Using the records below, transcribe word for word the stretch from the line that contains "printed shows that." through the line that contains "12. Last statistics.", both end lines included, and nothing else.

───

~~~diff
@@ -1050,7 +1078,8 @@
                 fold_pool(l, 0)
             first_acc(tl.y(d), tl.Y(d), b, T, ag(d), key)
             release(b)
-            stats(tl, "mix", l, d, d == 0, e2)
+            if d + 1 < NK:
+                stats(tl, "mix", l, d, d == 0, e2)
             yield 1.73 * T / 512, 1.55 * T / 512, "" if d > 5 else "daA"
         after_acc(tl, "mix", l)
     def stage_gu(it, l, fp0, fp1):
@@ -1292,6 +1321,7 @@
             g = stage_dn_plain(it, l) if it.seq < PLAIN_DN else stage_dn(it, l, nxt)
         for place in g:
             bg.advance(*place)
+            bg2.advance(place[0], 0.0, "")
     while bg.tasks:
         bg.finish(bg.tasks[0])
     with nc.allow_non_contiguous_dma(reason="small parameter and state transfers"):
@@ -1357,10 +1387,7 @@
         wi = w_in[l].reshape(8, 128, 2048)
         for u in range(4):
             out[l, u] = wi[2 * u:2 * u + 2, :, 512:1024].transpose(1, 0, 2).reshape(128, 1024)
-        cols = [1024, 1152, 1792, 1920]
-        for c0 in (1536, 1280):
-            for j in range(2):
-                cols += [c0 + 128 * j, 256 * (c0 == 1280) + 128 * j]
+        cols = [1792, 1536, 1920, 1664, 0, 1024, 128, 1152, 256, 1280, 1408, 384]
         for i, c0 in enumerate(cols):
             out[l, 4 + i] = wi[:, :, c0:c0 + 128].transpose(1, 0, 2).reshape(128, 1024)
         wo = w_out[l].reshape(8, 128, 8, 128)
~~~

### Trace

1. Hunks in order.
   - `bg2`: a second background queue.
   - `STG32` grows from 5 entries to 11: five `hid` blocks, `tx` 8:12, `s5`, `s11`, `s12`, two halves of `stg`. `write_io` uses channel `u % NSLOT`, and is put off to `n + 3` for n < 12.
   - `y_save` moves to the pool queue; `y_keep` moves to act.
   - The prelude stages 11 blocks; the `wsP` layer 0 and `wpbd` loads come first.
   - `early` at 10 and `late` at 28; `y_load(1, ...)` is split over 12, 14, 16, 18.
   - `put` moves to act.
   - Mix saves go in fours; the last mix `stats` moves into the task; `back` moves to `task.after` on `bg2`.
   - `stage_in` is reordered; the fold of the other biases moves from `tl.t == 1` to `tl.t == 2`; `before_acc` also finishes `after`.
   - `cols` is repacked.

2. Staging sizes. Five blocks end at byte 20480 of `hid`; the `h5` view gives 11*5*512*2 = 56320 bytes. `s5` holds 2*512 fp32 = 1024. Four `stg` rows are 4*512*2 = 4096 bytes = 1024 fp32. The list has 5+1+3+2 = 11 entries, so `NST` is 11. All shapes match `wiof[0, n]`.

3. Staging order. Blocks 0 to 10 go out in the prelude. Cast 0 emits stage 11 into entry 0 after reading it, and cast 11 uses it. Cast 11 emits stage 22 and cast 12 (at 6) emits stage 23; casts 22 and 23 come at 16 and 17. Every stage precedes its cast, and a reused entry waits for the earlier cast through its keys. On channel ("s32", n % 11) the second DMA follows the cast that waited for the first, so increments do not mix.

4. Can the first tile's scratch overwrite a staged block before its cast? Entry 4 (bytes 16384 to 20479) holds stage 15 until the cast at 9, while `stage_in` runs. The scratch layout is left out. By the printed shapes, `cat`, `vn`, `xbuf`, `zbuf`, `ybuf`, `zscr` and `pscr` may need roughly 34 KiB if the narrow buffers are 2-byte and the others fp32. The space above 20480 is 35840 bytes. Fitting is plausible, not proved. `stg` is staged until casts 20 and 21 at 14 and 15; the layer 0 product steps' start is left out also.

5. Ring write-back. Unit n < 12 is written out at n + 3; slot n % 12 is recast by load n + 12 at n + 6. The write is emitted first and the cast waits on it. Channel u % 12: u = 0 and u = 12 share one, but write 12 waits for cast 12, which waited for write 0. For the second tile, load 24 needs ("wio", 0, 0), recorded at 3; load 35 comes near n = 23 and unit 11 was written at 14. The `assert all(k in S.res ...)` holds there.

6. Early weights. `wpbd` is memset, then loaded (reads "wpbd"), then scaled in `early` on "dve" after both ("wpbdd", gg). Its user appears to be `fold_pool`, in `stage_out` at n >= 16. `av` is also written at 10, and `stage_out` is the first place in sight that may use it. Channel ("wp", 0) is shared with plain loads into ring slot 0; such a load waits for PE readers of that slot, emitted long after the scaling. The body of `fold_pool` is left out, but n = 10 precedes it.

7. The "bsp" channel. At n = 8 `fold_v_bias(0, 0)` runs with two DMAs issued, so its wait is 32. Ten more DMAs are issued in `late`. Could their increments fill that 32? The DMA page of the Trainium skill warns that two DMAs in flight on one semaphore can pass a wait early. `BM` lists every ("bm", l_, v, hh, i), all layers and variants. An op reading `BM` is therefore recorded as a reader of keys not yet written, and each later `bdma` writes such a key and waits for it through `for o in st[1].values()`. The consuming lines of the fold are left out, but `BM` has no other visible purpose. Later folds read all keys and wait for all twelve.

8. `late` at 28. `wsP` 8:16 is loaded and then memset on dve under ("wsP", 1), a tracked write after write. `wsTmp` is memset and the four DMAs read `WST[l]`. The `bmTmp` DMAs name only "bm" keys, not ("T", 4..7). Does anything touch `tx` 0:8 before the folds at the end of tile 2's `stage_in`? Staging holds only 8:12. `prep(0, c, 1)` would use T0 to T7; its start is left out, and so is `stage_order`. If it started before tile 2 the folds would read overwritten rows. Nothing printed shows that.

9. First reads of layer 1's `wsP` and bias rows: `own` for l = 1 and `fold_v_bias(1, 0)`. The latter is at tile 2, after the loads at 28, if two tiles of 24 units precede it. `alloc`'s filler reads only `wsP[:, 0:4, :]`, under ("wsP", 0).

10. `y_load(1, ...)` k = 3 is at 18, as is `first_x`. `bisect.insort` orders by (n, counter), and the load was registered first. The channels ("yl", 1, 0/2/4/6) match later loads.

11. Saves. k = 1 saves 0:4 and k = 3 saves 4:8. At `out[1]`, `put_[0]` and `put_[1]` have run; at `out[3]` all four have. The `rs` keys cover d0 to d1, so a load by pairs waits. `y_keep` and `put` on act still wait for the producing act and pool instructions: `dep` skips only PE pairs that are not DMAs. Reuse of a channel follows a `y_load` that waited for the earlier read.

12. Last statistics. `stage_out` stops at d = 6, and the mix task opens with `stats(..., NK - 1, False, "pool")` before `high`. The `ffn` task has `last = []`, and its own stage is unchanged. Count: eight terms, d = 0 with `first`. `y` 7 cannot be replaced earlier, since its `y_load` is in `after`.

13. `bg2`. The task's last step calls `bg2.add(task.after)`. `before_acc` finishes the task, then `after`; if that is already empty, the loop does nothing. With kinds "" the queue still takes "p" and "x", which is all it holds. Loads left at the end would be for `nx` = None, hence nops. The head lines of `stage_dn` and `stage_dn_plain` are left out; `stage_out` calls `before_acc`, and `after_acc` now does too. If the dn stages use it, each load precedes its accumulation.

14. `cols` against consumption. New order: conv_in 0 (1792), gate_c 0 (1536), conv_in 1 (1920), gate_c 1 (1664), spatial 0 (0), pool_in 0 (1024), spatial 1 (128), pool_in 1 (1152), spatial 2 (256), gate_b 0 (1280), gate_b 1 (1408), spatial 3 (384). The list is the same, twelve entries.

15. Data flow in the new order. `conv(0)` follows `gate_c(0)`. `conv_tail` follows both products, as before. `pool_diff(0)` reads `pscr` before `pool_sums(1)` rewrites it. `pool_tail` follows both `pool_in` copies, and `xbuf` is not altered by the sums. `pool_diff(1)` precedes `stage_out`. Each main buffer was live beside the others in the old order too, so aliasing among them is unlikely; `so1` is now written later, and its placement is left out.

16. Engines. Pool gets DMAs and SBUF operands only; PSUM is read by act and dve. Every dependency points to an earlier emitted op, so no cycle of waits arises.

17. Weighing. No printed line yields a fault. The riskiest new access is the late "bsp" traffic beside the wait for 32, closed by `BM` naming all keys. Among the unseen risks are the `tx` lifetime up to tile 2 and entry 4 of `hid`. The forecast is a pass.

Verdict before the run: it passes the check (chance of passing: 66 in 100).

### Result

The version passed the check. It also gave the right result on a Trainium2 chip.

───

◆ Answer space ◆
8. `late` at 28. `wsP` 8:16 is loaded and then memset on dve under ("wsP", 1), a tracked write after write. `wsTmp` is memset and the four DMAs read `WST[l]`. The `bmTmp` DMAs name only "bm" keys, not ("T", 4..7). Does anything touch `tx` 0:8 before the folds at the end of tile 2's `stage_in`? Staging holds only 8:12. `prep(0, c, 1)` would use T0 to T7; its start is left out, and so is `stage_order`. If it started before tile 2 the folds would read overwritten rows. Nothing printed shows that.

9. First reads of layer 1's `wsP` and bias rows: `own` for l = 1 and `fold_v_bias(1, 0)`. The latter is at tile 2, after the loads at 28, if two tiles of 24 units precede it. `alloc`'s filler reads only `wsP[:, 0:4, :]`, under ("wsP", 0).

10. `y_load(1, ...)` k = 3 is at 18, as is `first_x`. `bisect.insort` orders by (n, counter), and the load was registered first. The channels ("yl", 1, 0/2/4/6) match later loads.

11. Saves. k = 1 saves 0:4 and k = 3 saves 4:8. At `out[1]`, `put_[0]` and `put_[1]` have run; at `out[3]` all four have. The `rs` keys cover d0 to d1, so a load by pairs waits. `y_keep` and `put` on act still wait for the producing act and pool instructions: `dep` skips only PE pairs that are not DMAs. Reuse of a channel follows a `y_load` that waited for the earlier read.

12. Last statistics. `stage_out` stops at d = 6, and the mix task opens with `stats(..., NK - 1, False, "pool")` before `high`. The `ffn` task has `last = []`, and its own stage is unchanged. Count: eight terms, d = 0 with `first`. `y` 7 cannot be replaced earlier, since its `y_load` is in `after`.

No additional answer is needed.